WORK TO BE COMPLETED: Starting at the line that holds "new branch in" and stopping at the line that holds "a prior writer.", restate the records below word for word, with both of those lines included.

EXERCISE INPUTS:
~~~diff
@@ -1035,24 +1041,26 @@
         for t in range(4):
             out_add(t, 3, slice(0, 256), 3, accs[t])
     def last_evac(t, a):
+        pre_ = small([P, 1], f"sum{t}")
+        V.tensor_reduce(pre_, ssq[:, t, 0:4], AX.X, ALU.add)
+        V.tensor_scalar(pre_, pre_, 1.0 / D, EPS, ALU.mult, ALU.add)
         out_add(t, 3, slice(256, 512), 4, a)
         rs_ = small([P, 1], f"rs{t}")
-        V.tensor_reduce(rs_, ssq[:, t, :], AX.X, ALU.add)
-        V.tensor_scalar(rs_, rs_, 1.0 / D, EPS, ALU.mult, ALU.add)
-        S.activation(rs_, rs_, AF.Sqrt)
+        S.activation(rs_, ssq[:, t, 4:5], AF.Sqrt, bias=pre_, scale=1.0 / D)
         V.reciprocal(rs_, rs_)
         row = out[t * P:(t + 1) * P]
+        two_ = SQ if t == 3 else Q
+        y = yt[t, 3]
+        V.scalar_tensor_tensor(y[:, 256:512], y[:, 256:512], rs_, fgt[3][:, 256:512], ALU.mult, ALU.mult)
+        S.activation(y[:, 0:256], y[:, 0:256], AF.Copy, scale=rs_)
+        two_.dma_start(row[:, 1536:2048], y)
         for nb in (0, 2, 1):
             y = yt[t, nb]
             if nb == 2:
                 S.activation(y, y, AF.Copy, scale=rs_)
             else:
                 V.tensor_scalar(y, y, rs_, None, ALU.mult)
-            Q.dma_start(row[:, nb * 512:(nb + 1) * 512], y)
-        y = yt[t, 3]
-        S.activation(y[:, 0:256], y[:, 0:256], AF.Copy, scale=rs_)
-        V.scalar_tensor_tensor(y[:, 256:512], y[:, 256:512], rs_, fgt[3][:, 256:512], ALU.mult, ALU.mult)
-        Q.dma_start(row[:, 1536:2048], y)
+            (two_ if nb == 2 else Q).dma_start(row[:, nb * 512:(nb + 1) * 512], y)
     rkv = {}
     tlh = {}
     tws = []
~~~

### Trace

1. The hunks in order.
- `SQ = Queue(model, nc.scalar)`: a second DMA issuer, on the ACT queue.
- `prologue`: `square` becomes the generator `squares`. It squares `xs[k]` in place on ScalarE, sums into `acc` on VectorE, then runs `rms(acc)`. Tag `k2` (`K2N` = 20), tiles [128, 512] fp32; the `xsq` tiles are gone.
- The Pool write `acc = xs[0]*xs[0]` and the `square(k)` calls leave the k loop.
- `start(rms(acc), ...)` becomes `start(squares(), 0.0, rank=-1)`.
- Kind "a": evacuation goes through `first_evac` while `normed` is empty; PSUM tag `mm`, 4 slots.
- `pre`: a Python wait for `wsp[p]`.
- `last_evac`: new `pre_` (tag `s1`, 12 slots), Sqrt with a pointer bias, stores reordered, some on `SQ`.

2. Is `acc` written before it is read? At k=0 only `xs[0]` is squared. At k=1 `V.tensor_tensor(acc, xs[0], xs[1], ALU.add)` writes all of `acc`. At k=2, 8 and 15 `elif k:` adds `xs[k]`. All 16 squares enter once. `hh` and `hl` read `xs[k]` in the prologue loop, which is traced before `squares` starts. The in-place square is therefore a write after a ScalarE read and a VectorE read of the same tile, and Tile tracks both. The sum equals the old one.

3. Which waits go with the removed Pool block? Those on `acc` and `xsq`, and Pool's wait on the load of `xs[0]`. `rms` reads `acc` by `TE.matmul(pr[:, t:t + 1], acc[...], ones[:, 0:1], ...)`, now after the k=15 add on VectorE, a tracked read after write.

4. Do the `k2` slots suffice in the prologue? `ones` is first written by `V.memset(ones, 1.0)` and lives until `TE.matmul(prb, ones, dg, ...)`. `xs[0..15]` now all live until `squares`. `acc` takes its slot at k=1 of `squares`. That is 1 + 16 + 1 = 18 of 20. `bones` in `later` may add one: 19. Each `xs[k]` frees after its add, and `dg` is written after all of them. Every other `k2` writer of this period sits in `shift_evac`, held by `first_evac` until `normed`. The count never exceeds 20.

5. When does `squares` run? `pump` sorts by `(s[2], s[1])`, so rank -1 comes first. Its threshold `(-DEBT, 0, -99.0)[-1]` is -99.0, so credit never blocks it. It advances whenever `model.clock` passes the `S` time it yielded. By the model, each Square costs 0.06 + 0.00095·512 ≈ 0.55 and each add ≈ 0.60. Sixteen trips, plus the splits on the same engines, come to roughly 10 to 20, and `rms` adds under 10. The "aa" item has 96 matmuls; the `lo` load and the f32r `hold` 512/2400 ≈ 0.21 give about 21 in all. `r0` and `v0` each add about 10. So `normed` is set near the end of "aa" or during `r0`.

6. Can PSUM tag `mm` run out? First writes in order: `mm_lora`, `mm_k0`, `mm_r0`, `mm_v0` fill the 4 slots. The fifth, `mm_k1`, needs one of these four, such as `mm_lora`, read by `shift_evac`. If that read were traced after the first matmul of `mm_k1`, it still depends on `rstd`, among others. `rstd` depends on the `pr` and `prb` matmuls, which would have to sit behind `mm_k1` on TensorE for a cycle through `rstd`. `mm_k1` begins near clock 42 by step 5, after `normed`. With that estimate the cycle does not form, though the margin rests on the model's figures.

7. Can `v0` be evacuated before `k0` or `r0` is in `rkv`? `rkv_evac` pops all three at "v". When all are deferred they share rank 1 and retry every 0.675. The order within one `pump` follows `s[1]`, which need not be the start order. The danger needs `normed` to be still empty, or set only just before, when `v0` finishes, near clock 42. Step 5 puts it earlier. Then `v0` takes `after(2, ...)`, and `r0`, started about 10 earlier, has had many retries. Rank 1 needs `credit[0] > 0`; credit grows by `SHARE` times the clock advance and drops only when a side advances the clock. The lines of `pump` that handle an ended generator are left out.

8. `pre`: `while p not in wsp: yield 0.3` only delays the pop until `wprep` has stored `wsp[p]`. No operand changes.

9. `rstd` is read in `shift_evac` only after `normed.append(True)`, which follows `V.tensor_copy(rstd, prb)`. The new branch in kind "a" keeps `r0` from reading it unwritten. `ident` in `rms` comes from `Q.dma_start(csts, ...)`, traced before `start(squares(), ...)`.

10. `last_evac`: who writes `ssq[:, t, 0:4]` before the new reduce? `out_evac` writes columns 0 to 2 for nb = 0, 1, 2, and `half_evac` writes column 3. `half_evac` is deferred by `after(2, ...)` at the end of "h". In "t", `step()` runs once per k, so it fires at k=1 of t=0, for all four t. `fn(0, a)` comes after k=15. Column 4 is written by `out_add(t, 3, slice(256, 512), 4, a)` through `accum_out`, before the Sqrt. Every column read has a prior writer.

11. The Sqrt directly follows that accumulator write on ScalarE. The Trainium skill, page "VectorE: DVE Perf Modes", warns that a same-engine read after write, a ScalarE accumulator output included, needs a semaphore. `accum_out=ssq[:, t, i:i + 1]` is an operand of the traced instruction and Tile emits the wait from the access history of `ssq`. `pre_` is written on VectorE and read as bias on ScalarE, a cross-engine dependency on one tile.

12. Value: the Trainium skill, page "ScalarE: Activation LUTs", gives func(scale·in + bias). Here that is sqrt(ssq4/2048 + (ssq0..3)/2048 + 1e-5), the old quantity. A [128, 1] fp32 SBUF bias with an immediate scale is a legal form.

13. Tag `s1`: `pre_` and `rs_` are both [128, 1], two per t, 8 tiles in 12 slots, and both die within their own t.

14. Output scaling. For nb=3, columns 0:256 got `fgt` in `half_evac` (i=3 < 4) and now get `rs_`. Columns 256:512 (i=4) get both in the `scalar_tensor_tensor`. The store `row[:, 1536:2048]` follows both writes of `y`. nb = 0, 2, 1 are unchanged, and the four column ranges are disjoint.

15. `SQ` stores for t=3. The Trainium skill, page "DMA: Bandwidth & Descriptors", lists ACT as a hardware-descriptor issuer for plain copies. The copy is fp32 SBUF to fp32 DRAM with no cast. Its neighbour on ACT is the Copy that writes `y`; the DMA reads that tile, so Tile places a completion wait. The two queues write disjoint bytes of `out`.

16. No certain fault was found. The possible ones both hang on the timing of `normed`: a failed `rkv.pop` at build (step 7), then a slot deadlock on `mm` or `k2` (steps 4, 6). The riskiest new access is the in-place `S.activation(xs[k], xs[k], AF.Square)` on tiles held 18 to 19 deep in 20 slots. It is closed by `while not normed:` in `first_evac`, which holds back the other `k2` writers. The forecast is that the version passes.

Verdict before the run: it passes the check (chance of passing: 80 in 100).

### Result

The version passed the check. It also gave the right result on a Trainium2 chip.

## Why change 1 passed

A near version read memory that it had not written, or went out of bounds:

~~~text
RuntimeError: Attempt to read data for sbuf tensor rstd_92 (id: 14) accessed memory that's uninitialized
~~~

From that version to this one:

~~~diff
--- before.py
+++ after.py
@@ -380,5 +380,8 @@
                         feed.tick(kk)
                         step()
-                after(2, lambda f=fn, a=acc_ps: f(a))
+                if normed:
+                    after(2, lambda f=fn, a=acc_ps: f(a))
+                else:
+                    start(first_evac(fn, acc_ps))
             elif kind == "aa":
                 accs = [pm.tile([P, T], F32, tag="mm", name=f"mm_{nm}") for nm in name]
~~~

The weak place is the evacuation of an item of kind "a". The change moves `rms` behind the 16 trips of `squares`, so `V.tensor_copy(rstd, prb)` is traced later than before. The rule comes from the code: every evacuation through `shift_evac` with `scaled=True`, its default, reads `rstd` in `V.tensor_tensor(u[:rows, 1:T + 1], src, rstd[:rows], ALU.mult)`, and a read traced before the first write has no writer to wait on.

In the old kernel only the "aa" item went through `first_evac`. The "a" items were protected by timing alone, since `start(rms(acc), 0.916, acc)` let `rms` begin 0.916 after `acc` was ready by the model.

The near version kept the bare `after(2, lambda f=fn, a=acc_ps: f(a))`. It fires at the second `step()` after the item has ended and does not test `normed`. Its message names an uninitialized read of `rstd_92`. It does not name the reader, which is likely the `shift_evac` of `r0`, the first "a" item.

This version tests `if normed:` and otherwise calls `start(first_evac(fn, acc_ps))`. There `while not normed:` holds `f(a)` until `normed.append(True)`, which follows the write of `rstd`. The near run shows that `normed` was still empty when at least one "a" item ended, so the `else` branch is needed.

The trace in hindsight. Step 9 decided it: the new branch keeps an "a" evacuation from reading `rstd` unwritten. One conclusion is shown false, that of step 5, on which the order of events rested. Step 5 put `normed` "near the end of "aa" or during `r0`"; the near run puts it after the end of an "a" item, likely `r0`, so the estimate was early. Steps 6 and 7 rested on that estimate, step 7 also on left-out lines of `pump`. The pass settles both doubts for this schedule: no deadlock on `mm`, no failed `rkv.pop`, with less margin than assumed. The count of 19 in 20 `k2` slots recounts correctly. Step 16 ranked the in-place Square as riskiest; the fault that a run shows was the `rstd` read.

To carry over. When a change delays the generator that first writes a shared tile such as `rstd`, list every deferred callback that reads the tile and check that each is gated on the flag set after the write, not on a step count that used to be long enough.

TASK SOLUTION:
9. `rstd` is read in `shift_evac` only after `normed.append(True)`, which follows `V.tensor_copy(rstd, prb)`. The new branch in kind "a" keeps `r0` from reading it unwritten. `ident` in `rms` comes from `Q.dma_start(csts, ...)`, traced before `start(squares(), ...)`.

10. `last_evac`: who writes `ssq[:, t, 0:4]` before the new reduce? `out_evac` writes columns 0 to 2 for nb = 0, 1, 2, and `half_evac` writes column 3. `half_evac` is deferred by `after(2, ...)` at the end of "h". In "t", `step()` runs once per k, so it fires at k=1 of t=0, for all four t. `fn(0, a)` comes after k=15. Column 4 is written by `out_add(t, 3, slice(256, 512), 4, a)` through `accum_out`, before the Sqrt. Every column read has a prior writer.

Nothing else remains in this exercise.